> [TASK PROMPT] What you return should be the lines of the data containing "columns", each in full.

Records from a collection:
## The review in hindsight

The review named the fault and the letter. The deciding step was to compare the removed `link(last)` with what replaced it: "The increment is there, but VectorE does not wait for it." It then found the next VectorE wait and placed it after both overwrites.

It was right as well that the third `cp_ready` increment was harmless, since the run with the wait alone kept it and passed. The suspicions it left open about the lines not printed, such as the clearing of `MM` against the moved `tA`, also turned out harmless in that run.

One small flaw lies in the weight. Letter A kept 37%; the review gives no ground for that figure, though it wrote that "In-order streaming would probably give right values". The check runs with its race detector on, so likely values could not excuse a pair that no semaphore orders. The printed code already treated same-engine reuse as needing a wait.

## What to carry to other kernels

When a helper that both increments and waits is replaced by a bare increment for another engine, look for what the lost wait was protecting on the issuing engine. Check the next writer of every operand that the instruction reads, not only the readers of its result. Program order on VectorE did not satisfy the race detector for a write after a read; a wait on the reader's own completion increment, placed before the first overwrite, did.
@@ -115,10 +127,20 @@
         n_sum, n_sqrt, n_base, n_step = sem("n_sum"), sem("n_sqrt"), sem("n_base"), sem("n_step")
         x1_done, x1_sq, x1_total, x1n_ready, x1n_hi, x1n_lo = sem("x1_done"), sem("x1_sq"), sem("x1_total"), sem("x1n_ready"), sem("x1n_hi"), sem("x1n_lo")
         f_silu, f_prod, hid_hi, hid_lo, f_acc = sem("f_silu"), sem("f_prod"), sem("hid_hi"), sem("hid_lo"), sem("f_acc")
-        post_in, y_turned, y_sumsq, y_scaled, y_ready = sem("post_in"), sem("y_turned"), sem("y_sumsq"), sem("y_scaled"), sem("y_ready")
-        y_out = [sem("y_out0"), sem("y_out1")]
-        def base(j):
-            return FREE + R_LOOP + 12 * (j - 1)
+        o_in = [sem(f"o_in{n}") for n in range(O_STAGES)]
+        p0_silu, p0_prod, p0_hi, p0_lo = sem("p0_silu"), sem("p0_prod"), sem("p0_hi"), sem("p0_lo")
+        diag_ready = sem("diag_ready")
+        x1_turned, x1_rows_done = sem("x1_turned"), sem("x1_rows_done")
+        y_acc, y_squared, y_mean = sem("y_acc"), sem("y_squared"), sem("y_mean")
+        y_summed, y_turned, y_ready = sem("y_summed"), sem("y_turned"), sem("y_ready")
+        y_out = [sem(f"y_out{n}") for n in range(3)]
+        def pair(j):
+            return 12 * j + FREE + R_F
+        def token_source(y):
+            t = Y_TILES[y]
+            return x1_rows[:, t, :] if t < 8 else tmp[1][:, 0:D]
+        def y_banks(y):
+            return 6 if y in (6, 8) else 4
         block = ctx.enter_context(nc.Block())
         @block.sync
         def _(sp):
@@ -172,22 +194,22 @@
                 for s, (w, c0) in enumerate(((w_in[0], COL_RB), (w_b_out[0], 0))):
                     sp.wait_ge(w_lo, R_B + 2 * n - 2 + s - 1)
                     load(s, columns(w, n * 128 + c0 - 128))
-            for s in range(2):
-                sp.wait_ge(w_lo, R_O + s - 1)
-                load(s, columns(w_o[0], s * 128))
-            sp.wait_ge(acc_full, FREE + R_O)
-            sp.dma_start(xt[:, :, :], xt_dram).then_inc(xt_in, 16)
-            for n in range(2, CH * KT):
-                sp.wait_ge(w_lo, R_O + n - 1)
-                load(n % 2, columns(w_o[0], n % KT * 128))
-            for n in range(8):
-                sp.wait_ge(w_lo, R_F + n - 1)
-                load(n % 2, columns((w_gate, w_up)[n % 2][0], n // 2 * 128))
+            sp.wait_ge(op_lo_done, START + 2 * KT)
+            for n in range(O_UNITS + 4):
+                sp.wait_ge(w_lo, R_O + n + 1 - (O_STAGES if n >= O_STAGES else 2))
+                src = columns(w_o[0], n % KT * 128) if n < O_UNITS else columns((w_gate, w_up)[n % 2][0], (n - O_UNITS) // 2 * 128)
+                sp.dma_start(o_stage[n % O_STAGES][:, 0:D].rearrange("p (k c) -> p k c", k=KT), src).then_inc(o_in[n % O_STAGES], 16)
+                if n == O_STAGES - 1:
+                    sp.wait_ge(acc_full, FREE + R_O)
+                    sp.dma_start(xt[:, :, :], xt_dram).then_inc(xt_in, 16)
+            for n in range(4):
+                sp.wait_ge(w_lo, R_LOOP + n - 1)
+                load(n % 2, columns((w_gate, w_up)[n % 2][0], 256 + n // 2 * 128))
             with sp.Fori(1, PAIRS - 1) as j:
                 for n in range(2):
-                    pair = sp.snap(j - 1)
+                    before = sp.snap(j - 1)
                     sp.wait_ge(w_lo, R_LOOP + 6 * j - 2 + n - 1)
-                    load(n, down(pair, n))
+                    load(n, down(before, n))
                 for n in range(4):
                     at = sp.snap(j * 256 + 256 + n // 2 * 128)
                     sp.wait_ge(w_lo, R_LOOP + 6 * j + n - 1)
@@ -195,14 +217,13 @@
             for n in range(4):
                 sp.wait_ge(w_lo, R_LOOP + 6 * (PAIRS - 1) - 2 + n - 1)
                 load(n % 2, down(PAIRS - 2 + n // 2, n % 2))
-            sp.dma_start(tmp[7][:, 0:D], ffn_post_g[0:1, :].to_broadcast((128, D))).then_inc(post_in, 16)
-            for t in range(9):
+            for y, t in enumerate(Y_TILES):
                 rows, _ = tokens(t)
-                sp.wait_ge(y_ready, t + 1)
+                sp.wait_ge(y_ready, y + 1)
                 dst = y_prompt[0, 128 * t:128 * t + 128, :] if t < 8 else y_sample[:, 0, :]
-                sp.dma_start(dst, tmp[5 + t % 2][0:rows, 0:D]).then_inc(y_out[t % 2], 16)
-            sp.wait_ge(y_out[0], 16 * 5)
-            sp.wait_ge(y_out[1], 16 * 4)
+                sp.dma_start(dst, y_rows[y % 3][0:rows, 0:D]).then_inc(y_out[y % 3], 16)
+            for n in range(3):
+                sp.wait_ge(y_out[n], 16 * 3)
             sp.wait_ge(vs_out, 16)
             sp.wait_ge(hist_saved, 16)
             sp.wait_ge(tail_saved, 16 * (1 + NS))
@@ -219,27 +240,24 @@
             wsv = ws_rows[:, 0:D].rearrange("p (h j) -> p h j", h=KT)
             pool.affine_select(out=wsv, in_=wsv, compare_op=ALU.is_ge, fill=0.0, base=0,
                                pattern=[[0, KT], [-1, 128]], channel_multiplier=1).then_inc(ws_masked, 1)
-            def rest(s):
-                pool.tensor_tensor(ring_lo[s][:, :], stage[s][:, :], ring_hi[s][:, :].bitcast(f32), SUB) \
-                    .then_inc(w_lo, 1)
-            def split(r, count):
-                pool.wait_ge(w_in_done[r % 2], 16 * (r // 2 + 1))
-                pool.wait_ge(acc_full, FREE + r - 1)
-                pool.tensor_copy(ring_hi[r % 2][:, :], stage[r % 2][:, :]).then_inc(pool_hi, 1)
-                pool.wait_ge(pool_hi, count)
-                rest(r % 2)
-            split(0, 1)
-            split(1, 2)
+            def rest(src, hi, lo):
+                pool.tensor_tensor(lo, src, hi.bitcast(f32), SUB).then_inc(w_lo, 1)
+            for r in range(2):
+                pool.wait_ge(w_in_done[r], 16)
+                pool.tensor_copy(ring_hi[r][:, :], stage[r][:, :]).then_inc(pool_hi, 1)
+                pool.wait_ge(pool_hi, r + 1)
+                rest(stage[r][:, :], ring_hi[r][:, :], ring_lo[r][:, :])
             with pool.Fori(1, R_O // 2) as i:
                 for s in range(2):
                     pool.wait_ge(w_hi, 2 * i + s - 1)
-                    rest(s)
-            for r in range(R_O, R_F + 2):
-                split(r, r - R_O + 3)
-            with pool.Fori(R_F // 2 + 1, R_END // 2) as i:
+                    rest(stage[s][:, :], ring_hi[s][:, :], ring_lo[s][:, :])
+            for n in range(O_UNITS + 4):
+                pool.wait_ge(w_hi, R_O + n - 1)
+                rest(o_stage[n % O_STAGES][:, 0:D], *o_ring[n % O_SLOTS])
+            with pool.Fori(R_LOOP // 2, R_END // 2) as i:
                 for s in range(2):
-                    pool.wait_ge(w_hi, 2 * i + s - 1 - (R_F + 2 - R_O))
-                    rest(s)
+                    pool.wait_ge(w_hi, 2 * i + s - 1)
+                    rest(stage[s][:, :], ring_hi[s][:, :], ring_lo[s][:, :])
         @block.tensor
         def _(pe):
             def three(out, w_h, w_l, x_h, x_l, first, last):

> [EXERCISE ANSWER]
                     load(s, columns(w, n * 128 + c0 - 128))
-                load(s, columns(w_o[0], s * 128))
-                load(n % 2, columns(w_o[0], n % KT * 128))
-                load(n % 2, columns((w_gate, w_up)[n % 2][0], n // 2 * 128))
+                src = columns(w_o[0], n % KT * 128) if n < O_UNITS else columns((w_gate, w_up)[n % 2][0], (n - O_UNITS) // 2 * 128)
+                load(n % 2, columns((w_gate, w_up)[n % 2][0], 256 + n // 2 * 128))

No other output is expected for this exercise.